# Exercise prompt:
Looking at the records below, count how many lines contain the string "next". Give that number alone.

-------- Data for processing

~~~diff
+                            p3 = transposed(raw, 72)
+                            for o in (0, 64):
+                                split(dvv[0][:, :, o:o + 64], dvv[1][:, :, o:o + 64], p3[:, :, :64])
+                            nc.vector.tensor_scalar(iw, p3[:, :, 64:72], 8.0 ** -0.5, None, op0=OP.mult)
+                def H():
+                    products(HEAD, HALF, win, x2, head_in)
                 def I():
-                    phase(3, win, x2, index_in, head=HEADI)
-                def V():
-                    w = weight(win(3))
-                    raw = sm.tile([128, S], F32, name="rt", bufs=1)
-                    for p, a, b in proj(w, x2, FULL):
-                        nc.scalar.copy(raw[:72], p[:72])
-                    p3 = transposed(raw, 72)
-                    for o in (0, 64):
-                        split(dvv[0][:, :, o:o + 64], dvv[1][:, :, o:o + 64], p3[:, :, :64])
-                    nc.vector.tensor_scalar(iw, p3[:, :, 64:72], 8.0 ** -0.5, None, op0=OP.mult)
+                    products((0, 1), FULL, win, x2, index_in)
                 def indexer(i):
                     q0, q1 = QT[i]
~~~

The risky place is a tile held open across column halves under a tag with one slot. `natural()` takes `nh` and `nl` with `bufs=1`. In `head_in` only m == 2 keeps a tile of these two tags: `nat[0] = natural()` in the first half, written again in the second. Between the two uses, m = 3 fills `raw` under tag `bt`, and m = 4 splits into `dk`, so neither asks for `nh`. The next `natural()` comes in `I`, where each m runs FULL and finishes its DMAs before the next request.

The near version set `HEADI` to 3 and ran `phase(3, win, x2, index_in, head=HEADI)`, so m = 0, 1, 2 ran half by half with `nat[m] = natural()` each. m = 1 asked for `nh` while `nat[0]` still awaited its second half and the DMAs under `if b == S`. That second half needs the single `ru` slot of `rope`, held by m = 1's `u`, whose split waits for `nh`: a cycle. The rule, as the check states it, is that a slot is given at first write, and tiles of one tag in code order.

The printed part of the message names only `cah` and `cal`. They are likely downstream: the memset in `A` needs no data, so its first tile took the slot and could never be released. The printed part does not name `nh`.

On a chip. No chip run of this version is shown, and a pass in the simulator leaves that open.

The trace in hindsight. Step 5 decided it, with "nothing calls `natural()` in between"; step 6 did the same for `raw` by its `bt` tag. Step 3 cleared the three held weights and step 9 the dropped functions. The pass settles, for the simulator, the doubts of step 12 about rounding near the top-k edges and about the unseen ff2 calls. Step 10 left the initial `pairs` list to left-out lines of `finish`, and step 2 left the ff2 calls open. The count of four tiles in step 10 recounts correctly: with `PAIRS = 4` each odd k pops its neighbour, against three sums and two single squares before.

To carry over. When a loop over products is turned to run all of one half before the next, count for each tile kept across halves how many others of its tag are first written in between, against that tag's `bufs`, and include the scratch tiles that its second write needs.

----------------

# Solution:
2